◆ **TASK REQUIREMENTS**
Your answer should hold every line of the records below that contains the string "noise".
##############################
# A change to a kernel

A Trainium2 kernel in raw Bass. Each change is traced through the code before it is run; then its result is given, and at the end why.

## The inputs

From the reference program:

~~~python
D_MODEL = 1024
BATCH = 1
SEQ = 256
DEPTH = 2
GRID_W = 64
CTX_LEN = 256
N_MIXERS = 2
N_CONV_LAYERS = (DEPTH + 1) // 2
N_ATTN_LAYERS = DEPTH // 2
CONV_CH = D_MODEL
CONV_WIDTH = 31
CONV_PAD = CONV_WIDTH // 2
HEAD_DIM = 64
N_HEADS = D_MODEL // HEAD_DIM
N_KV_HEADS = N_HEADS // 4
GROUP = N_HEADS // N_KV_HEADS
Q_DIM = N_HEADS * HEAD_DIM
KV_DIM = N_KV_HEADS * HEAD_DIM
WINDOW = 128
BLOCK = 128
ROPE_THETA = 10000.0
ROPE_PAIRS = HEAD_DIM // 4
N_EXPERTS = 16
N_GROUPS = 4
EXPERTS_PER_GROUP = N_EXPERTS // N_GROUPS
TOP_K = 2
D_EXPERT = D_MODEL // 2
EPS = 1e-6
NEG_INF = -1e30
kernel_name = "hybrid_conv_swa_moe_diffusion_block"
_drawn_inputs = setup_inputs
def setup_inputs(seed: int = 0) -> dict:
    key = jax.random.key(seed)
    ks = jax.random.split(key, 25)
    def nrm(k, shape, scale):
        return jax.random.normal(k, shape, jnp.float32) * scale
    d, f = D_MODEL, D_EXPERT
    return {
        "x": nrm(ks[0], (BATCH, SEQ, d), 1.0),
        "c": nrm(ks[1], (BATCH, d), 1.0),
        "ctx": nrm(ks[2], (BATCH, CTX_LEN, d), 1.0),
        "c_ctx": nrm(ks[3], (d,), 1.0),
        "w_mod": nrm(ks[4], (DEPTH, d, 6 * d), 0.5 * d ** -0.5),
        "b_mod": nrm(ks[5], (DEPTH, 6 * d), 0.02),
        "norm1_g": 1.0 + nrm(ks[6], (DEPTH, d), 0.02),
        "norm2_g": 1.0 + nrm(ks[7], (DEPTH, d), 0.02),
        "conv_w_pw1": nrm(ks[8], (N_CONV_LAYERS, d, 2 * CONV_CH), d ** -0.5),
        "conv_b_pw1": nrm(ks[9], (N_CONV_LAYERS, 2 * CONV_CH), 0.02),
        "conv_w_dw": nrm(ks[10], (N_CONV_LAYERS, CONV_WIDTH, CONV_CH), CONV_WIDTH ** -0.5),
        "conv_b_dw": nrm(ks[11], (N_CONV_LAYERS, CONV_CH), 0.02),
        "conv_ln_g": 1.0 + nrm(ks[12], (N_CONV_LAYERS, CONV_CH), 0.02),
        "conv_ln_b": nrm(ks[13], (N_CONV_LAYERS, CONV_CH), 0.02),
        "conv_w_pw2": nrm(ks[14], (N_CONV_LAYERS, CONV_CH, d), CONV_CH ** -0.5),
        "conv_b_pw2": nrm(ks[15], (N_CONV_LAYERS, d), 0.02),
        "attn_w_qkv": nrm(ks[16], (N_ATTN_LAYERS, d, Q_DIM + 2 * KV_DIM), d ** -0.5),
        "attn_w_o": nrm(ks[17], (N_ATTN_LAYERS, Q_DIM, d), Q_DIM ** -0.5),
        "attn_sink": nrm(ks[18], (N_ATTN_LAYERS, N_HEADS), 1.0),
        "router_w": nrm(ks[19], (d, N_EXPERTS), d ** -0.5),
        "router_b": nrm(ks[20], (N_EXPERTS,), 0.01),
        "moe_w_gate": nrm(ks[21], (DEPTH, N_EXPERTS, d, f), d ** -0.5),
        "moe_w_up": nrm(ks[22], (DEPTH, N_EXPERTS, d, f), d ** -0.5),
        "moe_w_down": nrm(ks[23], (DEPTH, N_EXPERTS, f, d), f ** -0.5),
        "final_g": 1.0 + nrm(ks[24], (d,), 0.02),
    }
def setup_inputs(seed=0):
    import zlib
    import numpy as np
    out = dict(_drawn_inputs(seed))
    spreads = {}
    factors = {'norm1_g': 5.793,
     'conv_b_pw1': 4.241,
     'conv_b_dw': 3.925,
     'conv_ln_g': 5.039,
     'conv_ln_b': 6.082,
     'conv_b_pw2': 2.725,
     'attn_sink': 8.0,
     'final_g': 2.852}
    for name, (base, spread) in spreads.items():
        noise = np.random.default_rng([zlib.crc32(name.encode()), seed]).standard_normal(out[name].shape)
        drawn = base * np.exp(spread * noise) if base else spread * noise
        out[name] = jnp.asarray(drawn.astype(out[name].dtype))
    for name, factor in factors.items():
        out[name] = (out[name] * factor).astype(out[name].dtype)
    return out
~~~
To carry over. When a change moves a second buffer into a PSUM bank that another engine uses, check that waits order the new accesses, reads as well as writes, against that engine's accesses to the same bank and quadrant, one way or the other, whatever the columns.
##############################
◆ **SOLUTION FOR THIS PROBLEM**
        noise = np.random.default_rng([zlib.crc32(name.encode()), seed]).standard_normal(out[name].shape)
        drawn = base * np.exp(spread * noise) if base else spread * noise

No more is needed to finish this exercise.